→ **PROBLEM TO SOLVE**: In the records below, begin at the line containing "Tile Cm_3425 (needed" and end at the line containing "Tile u95_2622 (needed"; quote every line in that span exactly, including both boundary lines, and no others.

(Beginning of PROVIDED INFORMATION)

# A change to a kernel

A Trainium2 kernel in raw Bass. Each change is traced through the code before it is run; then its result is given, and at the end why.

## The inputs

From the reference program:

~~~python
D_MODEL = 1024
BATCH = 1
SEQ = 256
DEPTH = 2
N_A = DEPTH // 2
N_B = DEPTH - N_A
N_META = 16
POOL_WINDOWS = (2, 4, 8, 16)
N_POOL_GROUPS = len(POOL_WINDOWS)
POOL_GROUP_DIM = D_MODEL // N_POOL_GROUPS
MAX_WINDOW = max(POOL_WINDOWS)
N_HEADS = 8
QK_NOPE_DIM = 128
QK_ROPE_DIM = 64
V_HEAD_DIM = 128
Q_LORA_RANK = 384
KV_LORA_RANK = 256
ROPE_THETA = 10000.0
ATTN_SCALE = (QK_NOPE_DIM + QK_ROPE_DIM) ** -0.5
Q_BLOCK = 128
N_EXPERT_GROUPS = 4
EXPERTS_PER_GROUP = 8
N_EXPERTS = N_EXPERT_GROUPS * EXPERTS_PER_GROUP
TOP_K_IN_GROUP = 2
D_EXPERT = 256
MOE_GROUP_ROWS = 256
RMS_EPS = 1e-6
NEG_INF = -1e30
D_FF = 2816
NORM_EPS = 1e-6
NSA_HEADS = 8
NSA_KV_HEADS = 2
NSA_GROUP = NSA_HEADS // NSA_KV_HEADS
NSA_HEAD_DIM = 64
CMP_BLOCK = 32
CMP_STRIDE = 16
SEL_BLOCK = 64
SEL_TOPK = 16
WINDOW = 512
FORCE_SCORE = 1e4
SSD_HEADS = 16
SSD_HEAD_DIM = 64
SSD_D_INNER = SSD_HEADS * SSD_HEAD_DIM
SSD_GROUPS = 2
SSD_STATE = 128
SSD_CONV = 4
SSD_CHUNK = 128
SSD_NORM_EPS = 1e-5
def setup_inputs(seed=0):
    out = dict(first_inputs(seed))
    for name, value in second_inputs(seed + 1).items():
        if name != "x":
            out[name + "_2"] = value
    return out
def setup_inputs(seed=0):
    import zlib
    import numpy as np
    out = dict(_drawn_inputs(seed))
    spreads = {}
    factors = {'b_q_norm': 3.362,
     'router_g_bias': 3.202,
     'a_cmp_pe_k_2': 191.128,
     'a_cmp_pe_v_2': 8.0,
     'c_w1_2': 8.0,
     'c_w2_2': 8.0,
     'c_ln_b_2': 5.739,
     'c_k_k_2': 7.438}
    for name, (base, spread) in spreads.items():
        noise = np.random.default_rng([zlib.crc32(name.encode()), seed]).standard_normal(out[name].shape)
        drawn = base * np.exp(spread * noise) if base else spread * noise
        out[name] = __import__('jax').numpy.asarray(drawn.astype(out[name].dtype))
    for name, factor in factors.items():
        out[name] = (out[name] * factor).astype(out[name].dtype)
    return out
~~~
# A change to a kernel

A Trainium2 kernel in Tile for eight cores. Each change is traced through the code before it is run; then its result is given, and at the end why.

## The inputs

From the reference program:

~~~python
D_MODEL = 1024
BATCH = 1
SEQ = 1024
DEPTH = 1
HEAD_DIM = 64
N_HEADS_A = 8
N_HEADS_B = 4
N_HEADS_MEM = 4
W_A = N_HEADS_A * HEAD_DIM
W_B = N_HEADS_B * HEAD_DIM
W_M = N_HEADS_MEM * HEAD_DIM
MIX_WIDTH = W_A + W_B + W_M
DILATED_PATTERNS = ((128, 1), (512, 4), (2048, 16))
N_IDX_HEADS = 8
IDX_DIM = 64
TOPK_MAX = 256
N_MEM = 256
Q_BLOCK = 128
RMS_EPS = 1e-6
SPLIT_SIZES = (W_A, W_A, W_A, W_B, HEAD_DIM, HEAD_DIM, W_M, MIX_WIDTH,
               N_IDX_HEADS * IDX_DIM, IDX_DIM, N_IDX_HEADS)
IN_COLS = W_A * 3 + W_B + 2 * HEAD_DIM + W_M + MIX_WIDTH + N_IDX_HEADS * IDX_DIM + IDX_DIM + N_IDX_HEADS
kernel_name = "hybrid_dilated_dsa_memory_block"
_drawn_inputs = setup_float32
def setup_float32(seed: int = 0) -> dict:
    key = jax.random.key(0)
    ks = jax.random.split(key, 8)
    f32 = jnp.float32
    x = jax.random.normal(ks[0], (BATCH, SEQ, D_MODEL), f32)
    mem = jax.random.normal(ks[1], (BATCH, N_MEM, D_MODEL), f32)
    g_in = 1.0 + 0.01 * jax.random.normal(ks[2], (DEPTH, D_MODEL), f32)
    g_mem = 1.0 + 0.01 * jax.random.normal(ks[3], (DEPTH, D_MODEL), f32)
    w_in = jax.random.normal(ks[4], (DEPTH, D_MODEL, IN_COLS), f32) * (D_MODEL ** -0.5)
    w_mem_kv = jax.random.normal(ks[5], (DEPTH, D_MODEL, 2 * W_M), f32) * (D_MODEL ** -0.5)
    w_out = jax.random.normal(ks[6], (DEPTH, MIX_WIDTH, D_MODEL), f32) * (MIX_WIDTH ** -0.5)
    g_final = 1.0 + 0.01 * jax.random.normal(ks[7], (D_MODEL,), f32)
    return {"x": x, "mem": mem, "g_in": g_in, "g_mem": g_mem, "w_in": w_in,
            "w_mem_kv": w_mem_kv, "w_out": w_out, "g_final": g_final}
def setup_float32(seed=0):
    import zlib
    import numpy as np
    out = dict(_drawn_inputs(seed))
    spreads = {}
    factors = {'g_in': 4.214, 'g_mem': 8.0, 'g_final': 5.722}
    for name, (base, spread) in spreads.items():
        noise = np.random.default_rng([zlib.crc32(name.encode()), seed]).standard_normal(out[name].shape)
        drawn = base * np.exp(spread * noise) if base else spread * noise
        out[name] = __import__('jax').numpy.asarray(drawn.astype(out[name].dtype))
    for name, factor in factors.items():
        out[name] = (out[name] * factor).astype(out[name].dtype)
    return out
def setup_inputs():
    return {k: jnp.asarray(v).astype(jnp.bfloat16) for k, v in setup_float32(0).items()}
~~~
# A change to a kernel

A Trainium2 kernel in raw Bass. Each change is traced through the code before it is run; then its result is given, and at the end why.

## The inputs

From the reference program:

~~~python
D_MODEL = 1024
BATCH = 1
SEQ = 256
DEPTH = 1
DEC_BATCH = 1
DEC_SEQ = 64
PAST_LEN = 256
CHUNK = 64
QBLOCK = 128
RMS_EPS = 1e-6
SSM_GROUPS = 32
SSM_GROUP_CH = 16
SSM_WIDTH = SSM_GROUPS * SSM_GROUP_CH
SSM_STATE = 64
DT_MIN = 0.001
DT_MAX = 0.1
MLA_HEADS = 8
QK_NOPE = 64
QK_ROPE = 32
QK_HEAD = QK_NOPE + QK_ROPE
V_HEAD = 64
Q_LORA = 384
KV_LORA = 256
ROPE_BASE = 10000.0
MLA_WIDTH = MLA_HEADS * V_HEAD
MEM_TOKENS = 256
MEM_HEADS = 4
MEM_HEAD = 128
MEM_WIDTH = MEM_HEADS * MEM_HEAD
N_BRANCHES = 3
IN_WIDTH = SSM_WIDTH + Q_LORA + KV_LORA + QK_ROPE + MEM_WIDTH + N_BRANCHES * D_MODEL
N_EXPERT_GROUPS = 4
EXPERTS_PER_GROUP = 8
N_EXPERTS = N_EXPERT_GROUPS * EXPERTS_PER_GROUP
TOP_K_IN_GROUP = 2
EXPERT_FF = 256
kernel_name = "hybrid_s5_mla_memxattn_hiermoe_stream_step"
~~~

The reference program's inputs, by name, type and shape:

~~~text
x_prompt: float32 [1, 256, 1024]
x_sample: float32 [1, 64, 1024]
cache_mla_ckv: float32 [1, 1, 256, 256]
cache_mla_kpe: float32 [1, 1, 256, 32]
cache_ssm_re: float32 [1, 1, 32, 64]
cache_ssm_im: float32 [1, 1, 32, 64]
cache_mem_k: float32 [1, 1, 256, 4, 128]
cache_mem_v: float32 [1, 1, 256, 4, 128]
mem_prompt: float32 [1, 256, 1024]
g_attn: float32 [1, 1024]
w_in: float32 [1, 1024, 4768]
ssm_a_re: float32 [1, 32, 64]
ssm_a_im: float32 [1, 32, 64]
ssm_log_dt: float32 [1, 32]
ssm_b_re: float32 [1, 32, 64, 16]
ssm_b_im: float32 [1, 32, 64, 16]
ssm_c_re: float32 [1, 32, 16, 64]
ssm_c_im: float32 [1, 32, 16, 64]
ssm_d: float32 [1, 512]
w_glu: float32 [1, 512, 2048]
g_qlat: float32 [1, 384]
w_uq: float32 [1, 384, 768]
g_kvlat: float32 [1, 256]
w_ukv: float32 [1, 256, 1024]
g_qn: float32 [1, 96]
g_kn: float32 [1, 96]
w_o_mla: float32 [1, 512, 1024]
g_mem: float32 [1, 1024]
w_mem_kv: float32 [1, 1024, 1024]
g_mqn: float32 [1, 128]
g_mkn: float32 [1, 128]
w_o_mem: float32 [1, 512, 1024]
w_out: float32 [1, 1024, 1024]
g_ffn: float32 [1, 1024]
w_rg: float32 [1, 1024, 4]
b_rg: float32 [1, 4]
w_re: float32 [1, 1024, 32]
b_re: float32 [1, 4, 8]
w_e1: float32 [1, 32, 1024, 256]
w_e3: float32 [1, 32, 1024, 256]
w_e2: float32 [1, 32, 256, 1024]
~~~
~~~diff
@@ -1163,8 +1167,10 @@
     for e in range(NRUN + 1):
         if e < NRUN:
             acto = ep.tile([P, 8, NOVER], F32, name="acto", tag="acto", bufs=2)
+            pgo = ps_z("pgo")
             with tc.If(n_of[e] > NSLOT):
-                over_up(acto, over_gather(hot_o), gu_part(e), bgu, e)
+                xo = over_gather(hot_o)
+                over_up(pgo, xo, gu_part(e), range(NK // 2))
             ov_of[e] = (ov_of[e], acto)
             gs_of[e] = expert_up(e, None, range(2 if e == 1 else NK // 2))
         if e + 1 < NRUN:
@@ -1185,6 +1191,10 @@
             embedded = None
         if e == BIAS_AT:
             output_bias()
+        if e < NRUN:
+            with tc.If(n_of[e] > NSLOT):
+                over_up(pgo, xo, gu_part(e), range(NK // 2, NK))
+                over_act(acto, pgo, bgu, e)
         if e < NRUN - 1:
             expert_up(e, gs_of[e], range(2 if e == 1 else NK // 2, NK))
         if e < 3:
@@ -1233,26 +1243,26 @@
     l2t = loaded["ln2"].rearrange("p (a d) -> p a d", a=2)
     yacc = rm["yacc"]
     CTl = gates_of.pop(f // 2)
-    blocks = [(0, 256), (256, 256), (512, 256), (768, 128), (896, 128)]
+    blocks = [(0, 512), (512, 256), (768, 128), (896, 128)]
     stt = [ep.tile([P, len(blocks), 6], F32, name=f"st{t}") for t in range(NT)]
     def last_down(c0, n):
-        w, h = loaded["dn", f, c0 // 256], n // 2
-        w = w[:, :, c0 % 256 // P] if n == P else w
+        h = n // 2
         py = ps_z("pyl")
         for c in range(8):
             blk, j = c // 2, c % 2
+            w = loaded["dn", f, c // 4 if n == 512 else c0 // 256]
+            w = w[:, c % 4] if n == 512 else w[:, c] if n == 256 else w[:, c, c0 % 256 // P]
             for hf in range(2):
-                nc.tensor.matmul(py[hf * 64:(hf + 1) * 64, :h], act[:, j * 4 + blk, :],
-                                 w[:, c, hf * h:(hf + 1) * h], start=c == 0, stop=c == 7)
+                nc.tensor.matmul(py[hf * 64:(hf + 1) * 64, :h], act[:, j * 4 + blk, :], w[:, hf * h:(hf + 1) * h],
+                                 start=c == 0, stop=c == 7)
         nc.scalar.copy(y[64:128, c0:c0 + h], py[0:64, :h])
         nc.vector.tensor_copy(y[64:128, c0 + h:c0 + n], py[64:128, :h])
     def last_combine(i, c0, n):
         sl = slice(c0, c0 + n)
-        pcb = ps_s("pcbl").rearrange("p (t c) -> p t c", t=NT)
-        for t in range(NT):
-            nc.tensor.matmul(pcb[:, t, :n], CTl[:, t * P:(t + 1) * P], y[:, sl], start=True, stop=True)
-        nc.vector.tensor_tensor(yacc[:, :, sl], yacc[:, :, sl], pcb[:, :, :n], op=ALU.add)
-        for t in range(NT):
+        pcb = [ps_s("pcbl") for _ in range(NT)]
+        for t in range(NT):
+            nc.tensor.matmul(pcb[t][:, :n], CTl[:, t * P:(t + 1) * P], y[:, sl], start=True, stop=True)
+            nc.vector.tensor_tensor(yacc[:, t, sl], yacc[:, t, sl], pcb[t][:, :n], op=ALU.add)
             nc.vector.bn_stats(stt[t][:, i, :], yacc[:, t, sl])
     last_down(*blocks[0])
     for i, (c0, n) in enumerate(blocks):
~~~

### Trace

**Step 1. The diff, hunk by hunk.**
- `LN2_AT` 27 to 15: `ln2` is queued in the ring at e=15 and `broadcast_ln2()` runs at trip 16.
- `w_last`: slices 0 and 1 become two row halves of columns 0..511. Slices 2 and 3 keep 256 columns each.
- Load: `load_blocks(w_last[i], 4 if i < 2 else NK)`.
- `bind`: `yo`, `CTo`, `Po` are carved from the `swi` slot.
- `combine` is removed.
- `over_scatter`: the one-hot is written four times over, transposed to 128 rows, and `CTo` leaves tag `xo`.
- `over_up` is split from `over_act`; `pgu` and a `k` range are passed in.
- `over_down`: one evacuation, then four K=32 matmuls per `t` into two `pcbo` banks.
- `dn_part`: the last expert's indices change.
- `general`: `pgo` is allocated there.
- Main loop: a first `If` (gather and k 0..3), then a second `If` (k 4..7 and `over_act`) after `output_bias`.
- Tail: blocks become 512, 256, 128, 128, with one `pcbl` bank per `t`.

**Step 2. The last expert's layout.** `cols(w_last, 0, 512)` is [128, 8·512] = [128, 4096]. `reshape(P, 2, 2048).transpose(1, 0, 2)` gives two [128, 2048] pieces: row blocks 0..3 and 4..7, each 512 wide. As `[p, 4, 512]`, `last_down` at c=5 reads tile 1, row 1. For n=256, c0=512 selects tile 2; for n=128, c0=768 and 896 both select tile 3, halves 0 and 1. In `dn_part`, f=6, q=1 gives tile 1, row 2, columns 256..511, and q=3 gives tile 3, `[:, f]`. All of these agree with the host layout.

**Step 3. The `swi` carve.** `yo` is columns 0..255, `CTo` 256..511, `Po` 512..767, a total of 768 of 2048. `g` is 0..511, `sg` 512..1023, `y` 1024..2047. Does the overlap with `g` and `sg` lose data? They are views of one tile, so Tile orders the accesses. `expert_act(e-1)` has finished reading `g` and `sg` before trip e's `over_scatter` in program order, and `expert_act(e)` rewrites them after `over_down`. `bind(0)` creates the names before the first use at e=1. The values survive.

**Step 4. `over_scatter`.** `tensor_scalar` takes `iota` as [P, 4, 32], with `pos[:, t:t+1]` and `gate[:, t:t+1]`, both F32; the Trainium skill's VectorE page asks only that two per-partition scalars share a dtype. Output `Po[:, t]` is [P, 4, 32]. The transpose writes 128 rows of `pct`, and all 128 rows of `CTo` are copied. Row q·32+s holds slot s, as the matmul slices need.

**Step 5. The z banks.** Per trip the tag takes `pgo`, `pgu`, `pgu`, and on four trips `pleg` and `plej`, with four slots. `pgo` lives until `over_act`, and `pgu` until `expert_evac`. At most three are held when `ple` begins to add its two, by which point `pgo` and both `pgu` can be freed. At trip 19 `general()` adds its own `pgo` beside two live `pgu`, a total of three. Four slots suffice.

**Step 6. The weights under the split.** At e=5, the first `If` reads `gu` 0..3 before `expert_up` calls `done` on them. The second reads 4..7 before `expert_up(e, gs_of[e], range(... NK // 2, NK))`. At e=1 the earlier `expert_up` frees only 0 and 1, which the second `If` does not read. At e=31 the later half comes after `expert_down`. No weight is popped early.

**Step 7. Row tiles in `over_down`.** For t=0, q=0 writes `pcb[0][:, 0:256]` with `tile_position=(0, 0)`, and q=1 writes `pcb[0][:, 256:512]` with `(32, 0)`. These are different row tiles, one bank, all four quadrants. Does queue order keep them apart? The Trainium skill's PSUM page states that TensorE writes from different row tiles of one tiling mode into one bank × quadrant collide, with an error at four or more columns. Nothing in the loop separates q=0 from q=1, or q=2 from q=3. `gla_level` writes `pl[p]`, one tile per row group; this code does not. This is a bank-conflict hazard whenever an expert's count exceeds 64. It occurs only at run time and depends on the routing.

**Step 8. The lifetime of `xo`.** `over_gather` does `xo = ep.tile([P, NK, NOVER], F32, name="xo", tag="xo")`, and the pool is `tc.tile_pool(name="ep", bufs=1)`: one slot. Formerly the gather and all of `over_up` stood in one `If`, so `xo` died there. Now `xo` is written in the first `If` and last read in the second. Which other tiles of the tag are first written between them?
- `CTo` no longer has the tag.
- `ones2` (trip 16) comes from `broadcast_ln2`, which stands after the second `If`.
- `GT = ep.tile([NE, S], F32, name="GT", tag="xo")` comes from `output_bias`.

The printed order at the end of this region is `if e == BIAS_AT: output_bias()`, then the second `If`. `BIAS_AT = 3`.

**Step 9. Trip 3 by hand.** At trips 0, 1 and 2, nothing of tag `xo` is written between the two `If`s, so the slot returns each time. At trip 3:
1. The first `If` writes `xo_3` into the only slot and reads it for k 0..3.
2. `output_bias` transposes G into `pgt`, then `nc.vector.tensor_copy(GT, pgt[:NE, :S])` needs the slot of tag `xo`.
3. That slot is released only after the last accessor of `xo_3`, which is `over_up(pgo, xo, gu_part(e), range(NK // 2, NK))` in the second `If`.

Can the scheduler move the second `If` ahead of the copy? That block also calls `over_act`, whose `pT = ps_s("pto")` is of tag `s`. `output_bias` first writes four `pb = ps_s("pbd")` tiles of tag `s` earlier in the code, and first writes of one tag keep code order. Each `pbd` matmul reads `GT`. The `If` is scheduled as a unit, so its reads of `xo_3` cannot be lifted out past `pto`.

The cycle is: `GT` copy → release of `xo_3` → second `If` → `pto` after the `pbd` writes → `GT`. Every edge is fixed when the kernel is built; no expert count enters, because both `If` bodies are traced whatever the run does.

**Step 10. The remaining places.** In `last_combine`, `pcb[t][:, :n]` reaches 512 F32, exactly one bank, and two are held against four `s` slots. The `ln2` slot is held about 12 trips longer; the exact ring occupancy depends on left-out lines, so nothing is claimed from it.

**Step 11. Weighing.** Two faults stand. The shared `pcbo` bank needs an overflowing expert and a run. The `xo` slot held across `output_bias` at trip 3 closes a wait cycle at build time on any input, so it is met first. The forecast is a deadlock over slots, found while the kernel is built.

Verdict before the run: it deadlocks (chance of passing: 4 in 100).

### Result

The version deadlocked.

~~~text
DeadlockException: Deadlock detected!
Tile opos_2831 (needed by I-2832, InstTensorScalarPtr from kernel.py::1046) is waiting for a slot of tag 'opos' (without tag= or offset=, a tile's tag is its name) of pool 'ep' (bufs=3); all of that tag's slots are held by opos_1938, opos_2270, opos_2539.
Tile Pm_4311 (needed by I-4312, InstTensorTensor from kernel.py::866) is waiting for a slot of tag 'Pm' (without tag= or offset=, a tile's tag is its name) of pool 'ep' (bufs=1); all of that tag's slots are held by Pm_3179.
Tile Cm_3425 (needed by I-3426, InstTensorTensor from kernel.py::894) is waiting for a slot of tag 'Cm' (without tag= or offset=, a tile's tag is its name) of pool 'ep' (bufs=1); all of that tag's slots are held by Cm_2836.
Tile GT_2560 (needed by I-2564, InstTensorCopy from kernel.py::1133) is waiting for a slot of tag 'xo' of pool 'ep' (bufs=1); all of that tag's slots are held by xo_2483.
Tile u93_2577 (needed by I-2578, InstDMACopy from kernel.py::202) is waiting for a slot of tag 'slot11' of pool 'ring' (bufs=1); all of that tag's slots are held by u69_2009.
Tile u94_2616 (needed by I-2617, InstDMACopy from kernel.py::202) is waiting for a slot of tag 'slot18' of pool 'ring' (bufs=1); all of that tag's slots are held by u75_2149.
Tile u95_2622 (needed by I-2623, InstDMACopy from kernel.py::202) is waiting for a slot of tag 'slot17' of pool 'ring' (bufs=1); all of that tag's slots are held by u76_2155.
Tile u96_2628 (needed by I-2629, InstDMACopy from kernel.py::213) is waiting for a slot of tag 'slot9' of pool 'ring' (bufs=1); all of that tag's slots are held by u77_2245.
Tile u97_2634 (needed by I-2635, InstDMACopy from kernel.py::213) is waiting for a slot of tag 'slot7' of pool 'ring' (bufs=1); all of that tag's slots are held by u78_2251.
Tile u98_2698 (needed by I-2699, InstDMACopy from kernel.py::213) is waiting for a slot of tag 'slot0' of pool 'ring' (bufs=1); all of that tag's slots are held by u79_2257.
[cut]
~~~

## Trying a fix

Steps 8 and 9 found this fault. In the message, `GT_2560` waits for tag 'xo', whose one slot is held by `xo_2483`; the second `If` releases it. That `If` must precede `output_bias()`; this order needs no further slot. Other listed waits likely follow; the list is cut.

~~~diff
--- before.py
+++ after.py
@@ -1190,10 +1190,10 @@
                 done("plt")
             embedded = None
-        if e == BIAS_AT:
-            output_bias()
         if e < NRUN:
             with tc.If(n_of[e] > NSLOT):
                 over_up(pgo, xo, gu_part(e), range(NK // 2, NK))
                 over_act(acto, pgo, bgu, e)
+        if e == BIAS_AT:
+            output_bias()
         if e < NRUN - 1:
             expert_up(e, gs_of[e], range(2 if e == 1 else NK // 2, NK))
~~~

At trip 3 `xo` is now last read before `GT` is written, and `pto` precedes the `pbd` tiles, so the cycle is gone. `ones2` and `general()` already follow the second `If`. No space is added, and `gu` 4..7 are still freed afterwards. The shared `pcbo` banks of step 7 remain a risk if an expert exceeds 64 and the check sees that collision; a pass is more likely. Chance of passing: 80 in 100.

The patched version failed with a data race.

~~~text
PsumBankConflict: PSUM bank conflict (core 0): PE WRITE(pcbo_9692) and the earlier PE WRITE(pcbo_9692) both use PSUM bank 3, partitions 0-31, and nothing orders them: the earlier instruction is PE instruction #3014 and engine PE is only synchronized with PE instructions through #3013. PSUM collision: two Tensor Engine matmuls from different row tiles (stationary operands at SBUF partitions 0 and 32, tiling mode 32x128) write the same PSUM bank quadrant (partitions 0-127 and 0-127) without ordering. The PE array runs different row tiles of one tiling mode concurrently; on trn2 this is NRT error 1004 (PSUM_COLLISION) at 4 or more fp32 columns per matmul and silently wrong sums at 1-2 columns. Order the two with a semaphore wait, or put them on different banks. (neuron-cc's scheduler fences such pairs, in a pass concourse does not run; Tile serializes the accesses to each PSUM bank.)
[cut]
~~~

(End of PROVIDED INFORMATION)

→ **RESPONSE BOX**:
Tile Cm_3425 (needed by I-3426, InstTensorTensor from kernel.py::894) is waiting for a slot of tag 'Cm' (without tag= or offset=, a tile's tag is its name) of pool 'ep' (bufs=1); all of that tag's slots are held by Cm_2836.
Tile GT_2560 (needed by I-2564, InstTensorCopy from kernel.py::1133) is waiting for a slot of tag 'xo' of pool 'ep' (bufs=1); all of that tag's slots are held by xo_2483.
Tile u93_2577 (needed by I-2578, InstDMACopy from kernel.py::202) is waiting for a slot of tag 'slot11' of pool 'ring' (bufs=1); all of that tag's slots are held by u69_2009.
Tile u94_2616 (needed by I-2617, InstDMACopy from kernel.py::202) is waiting for a slot of tag 'slot18' of pool 'ring' (bufs=1); all of that tag's slots are held by u75_2149.
Tile u95_2622 (needed by I-2623, InstDMACopy from kernel.py::202) is waiting for a slot of tag 'slot17' of pool 'ring' (bufs=1); all of that tag's slots are held by u76_2155.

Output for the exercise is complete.